+++ Records shown +++

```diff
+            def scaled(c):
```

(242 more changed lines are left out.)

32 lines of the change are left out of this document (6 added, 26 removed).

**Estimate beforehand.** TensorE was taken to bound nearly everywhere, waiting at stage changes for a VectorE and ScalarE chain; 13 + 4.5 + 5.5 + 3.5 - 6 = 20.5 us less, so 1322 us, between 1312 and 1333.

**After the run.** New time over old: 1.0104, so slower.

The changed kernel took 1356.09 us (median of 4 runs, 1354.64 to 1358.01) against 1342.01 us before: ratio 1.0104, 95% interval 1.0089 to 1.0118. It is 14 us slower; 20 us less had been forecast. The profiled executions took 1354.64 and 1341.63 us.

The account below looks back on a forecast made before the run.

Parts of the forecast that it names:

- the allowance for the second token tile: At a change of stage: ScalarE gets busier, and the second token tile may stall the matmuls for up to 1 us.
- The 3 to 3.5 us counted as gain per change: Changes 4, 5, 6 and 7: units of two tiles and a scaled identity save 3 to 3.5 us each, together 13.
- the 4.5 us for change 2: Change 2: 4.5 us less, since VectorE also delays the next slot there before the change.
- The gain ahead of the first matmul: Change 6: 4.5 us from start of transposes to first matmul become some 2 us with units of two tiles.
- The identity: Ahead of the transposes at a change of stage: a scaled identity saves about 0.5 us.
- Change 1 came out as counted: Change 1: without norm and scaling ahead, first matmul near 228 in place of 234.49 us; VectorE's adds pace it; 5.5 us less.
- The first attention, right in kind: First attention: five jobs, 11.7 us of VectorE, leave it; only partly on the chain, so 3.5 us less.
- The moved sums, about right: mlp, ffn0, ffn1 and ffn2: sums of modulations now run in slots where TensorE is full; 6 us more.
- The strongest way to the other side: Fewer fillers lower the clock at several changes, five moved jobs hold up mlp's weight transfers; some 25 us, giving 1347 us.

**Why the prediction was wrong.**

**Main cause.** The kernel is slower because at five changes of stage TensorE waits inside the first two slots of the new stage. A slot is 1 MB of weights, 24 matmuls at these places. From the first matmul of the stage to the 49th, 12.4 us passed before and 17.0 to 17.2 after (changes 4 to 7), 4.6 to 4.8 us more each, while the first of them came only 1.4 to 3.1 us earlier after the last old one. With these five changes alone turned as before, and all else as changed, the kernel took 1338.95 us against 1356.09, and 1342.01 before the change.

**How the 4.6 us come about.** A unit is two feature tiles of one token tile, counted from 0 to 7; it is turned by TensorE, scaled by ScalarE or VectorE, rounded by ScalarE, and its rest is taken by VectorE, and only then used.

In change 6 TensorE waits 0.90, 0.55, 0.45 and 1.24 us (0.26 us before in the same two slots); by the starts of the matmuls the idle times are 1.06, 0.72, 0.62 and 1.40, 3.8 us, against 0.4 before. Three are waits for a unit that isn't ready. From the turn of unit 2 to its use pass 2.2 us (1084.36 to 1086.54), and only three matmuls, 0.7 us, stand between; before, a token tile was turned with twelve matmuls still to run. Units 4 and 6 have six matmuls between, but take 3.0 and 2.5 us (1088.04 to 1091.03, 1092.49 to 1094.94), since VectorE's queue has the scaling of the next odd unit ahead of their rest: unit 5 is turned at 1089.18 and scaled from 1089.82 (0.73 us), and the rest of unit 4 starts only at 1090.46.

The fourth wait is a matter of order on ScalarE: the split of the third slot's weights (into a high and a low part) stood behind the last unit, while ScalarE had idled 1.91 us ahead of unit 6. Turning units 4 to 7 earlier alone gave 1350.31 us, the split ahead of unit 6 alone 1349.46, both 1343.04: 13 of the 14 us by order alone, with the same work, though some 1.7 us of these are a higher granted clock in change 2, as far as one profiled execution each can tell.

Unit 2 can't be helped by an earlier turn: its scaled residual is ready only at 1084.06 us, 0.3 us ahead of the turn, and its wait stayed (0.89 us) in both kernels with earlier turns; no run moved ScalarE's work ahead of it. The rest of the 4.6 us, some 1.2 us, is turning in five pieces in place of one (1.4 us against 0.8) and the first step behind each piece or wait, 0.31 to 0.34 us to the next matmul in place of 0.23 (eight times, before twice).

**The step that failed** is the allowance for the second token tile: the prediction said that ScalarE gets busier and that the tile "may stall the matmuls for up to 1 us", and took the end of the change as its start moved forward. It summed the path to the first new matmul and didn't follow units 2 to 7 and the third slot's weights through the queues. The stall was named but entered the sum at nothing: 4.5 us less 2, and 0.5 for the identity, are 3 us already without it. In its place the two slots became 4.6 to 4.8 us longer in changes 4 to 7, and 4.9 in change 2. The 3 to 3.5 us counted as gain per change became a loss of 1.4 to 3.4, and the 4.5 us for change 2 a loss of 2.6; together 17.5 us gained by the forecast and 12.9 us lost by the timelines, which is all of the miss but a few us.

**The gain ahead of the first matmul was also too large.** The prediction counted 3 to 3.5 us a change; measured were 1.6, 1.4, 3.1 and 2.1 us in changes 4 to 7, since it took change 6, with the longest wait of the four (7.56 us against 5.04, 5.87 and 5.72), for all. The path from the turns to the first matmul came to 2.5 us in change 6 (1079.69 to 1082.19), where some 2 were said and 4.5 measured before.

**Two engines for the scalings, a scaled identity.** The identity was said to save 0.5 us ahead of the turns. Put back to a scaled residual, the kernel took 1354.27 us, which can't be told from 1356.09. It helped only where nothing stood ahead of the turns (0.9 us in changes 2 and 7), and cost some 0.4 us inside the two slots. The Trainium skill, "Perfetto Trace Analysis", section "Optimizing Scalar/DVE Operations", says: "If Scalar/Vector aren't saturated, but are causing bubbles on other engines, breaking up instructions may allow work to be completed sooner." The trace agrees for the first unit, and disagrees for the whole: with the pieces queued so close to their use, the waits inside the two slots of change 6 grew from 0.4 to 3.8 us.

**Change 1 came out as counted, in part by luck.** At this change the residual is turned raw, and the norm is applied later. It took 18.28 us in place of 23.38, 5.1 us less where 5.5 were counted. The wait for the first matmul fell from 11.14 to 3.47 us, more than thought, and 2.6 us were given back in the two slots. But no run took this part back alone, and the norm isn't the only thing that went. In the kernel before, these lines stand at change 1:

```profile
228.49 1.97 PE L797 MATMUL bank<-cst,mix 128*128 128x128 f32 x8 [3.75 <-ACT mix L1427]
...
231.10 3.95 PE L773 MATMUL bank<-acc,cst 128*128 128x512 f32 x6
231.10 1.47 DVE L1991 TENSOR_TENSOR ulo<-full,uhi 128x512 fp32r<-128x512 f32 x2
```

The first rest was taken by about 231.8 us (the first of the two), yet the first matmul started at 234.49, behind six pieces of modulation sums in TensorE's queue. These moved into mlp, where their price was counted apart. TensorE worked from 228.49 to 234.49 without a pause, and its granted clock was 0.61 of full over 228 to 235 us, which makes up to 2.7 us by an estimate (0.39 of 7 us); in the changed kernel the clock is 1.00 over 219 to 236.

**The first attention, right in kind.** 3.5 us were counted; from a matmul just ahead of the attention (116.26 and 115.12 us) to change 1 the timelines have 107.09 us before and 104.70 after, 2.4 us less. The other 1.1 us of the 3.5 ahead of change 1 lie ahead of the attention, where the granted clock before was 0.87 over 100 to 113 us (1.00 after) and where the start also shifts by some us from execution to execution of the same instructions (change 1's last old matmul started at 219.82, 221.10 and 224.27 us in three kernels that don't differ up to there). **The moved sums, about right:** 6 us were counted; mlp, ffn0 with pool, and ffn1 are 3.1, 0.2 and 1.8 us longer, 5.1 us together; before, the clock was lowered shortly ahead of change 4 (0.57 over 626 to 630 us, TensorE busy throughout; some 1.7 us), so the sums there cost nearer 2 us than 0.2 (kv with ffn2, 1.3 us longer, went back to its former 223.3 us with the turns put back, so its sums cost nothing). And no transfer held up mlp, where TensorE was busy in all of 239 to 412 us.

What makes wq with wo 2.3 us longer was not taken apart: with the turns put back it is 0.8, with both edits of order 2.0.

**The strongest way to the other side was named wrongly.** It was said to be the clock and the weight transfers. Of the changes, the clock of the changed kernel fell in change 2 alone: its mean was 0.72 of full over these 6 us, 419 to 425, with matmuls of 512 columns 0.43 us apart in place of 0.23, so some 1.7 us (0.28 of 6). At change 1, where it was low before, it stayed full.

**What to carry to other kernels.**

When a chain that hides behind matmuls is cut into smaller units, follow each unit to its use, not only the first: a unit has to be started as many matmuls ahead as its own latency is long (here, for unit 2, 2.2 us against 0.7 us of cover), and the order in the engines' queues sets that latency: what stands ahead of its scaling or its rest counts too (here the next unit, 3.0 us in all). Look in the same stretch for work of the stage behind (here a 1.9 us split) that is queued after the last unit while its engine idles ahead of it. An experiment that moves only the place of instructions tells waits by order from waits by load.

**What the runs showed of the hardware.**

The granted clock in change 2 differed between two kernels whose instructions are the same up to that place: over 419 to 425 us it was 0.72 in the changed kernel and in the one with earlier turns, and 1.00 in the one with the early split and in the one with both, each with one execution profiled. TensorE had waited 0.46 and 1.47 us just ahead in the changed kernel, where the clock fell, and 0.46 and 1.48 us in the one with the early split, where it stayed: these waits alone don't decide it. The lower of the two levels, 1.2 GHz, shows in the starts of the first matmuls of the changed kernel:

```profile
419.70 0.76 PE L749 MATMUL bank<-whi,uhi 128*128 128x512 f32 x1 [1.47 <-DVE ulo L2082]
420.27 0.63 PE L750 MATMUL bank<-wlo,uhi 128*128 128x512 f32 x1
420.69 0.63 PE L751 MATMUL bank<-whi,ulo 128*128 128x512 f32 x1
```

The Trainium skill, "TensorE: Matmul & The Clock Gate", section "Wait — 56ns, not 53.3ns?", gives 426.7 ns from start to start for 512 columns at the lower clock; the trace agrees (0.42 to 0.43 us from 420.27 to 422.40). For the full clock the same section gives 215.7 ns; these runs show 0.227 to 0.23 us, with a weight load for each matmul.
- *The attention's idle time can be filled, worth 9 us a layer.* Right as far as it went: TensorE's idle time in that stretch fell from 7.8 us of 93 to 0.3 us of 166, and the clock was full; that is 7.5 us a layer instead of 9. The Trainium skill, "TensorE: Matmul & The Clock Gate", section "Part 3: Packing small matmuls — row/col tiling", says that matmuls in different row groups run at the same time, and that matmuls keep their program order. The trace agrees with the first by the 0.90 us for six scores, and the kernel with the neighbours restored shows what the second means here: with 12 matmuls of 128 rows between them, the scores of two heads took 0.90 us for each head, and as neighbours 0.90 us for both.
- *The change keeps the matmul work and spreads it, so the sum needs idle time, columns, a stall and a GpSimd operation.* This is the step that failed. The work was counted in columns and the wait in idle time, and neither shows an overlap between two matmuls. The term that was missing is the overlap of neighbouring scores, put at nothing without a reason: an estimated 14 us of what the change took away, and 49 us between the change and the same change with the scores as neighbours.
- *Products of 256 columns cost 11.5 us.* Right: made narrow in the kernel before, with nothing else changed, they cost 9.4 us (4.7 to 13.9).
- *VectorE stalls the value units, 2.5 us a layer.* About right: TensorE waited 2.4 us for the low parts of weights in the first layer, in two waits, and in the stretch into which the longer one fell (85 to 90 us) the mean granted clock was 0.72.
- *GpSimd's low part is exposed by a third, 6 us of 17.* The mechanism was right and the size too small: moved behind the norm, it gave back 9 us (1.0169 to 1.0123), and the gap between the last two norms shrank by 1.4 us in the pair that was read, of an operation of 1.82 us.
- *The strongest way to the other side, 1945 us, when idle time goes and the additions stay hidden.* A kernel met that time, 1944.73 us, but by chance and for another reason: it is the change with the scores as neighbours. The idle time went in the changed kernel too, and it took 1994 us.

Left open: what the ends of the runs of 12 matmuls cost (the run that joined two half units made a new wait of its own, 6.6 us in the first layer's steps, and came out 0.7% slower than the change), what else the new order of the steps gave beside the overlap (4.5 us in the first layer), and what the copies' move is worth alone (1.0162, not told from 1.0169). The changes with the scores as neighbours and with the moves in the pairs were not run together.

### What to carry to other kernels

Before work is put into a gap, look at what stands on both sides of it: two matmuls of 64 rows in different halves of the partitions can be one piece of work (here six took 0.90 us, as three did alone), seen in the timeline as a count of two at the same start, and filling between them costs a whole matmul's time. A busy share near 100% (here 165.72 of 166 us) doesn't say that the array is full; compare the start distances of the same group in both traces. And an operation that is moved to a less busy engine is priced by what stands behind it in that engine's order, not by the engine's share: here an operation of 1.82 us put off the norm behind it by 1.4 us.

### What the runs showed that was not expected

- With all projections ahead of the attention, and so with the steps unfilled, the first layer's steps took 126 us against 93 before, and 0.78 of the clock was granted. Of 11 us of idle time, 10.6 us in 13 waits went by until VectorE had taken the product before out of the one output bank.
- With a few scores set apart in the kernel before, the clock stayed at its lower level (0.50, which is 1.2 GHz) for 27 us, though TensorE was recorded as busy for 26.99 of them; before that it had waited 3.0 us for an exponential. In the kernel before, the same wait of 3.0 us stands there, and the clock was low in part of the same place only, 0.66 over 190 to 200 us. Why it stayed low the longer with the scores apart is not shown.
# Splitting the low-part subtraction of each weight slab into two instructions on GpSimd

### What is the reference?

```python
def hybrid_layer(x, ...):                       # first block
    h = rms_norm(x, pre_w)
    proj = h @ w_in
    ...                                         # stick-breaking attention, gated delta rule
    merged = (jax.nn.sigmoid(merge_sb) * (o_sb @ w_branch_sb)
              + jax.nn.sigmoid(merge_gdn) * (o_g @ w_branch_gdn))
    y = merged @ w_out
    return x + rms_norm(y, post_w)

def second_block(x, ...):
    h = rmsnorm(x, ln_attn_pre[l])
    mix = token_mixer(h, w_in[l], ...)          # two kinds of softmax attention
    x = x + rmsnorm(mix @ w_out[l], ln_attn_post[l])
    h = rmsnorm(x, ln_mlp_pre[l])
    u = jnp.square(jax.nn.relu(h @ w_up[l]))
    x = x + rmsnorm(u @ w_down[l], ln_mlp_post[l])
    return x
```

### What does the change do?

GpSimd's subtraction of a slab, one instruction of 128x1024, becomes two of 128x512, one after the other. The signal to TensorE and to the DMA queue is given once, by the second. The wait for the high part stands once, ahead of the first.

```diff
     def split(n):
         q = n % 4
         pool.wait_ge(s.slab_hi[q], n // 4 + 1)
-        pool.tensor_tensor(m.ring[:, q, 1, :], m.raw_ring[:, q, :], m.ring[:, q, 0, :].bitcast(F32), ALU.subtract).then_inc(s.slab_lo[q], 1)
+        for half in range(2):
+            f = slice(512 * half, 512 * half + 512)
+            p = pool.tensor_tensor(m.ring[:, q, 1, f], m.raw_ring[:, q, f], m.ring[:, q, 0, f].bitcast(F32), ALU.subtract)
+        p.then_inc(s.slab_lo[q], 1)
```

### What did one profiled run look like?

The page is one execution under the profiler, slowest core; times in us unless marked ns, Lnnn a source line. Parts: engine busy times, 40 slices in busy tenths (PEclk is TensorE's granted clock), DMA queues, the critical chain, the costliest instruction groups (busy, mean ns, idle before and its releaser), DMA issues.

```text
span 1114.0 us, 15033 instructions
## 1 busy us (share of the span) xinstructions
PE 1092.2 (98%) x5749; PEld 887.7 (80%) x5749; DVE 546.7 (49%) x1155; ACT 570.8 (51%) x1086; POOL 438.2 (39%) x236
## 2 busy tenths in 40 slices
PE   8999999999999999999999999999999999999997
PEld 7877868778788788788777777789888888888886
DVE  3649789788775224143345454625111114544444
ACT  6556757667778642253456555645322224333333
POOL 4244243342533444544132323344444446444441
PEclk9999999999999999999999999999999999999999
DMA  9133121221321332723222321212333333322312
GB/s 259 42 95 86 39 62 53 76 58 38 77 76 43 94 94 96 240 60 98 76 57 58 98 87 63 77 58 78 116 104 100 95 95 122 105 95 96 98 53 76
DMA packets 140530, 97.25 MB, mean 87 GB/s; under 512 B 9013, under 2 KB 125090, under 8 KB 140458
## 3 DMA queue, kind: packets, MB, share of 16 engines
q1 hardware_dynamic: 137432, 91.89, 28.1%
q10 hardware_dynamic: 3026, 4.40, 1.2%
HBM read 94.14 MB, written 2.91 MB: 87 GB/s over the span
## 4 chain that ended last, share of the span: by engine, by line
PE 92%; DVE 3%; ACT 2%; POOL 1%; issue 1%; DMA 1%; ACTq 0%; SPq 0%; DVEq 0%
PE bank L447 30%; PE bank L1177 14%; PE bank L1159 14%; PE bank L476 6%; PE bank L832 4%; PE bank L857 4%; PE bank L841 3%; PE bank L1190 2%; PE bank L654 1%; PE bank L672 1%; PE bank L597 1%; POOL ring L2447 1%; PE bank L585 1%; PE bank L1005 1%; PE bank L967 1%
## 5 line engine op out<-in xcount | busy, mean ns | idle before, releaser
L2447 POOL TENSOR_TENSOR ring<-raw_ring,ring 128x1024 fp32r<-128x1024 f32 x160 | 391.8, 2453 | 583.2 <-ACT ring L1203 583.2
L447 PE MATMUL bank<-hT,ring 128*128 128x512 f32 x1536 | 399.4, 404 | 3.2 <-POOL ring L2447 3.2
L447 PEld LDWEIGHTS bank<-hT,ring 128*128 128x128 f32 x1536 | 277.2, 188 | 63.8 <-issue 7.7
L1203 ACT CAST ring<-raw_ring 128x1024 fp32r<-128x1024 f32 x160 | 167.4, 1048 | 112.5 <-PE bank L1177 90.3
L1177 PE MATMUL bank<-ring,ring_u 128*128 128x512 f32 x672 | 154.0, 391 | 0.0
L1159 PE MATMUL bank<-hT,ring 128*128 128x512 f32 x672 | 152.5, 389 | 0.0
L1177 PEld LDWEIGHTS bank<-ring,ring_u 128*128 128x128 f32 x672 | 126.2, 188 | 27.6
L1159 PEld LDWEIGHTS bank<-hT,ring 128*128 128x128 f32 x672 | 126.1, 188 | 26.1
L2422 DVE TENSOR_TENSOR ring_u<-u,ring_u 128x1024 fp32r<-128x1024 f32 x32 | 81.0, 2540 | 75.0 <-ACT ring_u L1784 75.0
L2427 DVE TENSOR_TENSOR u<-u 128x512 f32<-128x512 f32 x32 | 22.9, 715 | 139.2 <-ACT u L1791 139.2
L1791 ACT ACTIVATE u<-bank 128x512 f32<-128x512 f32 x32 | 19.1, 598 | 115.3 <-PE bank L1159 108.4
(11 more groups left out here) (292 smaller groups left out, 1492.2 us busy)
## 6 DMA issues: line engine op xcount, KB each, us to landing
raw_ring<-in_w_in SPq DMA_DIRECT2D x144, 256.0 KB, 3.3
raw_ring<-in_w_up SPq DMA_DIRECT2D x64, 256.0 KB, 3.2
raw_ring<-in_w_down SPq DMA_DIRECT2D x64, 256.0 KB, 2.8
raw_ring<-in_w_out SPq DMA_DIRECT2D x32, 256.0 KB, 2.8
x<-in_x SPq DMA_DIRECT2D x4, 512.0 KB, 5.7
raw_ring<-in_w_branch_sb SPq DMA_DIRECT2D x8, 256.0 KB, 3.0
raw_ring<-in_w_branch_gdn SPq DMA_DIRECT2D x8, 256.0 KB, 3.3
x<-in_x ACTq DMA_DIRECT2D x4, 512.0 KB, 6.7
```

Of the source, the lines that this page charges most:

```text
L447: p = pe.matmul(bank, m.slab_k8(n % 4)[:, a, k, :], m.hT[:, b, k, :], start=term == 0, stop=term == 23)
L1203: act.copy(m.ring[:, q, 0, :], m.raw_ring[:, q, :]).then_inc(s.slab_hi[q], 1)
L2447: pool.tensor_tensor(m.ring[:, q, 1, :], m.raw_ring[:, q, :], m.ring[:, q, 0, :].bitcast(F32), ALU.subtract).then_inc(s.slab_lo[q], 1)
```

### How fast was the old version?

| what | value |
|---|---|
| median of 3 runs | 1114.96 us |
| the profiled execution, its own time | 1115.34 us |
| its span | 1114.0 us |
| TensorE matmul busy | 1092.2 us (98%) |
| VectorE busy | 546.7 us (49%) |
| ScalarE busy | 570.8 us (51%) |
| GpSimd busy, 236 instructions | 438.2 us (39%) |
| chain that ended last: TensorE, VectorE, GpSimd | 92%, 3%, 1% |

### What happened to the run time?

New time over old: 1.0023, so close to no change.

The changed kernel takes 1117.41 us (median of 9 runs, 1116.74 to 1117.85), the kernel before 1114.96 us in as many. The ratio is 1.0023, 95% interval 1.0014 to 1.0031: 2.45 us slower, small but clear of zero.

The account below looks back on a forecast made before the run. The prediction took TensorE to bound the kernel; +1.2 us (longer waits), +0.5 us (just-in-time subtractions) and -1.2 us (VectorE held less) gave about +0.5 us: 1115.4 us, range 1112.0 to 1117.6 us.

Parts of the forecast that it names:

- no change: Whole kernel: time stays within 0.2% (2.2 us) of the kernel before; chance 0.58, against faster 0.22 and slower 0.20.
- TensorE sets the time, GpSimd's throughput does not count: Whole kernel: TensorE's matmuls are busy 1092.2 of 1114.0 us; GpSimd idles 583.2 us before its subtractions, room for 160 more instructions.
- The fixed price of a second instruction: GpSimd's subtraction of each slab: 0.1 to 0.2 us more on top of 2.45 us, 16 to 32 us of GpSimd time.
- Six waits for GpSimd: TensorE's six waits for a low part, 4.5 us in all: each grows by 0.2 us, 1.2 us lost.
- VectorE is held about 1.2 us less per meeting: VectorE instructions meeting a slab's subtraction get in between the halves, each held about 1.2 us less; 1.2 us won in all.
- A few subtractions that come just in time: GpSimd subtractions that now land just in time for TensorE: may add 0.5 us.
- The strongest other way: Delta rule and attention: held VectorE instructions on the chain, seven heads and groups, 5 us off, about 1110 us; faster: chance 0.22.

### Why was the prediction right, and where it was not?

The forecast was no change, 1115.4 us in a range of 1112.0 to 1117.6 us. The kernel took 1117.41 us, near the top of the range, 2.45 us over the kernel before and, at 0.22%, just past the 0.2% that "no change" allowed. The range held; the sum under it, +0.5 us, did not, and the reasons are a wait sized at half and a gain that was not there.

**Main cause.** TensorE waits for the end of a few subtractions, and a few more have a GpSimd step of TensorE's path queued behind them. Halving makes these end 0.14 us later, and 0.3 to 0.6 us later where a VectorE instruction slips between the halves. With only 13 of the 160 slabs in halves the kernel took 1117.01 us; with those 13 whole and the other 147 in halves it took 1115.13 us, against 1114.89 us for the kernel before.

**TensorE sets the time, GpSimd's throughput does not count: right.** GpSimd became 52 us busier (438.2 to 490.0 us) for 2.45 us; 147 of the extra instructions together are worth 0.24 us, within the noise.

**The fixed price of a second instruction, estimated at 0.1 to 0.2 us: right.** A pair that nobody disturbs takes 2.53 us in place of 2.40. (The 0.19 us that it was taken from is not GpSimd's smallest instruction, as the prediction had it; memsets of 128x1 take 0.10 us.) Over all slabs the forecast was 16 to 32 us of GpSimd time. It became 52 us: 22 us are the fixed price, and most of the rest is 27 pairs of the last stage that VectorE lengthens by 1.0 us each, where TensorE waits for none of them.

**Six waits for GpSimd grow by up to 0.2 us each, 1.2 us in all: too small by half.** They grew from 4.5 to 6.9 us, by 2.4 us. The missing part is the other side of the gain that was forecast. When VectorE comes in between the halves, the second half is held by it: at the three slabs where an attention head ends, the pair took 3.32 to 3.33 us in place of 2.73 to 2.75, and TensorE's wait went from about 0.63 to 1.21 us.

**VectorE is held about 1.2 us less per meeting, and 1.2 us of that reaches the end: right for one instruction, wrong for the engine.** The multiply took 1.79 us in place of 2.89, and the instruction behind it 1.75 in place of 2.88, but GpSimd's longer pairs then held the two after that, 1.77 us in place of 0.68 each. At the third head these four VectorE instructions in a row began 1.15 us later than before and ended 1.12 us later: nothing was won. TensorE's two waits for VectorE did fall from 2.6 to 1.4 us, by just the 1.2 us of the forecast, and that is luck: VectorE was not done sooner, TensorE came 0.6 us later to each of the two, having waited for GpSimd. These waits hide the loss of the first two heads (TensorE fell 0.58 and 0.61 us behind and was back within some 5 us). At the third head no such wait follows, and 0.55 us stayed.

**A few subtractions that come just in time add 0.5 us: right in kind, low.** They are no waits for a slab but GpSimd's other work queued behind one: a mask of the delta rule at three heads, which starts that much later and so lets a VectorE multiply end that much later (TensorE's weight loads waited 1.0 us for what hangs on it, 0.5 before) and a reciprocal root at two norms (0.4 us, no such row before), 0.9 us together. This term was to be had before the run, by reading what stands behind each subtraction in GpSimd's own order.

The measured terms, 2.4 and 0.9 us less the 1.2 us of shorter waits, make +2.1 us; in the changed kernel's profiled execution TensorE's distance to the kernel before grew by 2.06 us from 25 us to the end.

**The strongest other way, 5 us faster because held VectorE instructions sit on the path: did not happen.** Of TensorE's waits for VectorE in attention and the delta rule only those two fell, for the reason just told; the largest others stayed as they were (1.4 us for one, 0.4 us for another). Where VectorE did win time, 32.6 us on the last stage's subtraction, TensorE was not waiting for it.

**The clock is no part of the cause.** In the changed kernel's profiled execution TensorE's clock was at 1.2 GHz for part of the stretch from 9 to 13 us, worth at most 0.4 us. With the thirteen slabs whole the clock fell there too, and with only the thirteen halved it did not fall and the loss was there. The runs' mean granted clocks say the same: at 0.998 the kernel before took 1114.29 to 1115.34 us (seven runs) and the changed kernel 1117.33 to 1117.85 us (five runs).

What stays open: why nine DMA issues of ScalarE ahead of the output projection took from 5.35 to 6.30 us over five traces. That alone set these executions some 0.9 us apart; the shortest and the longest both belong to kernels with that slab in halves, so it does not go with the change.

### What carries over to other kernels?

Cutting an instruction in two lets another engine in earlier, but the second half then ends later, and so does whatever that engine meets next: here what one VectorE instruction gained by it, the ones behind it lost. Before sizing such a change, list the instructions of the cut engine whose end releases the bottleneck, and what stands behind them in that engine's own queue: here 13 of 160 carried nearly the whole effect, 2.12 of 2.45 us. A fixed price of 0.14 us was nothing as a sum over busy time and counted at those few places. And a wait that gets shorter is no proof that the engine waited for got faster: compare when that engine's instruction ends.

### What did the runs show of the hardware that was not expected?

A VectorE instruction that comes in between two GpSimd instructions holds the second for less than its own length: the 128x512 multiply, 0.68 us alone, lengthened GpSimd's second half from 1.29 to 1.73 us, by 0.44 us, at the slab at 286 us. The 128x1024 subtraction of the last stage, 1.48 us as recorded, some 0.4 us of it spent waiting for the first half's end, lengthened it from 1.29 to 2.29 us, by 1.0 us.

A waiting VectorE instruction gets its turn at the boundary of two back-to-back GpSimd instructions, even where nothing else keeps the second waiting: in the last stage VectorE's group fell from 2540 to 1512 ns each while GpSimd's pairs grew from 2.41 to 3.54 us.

+++

◆ **Problem details**:
Your task is to transcribe, with no changes, only the lines of the listing above that lie between the line holding "(242 more changed lines are left out.)" and the line holding "- The identity: Ahead", inclusive.

◆ **Your solution**:
(242 more changed lines are left out.)

32 lines of the change are left out of this document (6 added, 26 removed).

**Estimate beforehand.** TensorE was taken to bound nearly everywhere, waiting at stage changes for a VectorE and ScalarE chain; 13 + 4.5 + 5.5 + 3.5 - 6 = 20.5 us less, so 1322 us, between 1312 and 1333.

**After the run.** New time over old: 1.0104, so slower.

The changed kernel took 1356.09 us (median of 4 runs, 1354.64 to 1358.01) against 1342.01 us before: ratio 1.0104, 95% interval 1.0089 to 1.0118. It is 14 us slower; 20 us less had been forecast. The profiled executions took 1354.64 and 1341.63 us.

The account below looks back on a forecast made before the run.

Parts of the forecast that it names:

- the allowance for the second token tile: At a change of stage: ScalarE gets busier, and the second token tile may stall the matmuls for up to 1 us.
- The 3 to 3.5 us counted as gain per change: Changes 4, 5, 6 and 7: units of two tiles and a scaled identity save 3 to 3.5 us each, together 13.
- the 4.5 us for change 2: Change 2: 4.5 us less, since VectorE also delays the next slot there before the change.
- The gain ahead of the first matmul: Change 6: 4.5 us from start of transposes to first matmul become some 2 us with units of two tiles.
- The identity: Ahead of the transposes at a change of stage: a scaled identity saves about 0.5 us.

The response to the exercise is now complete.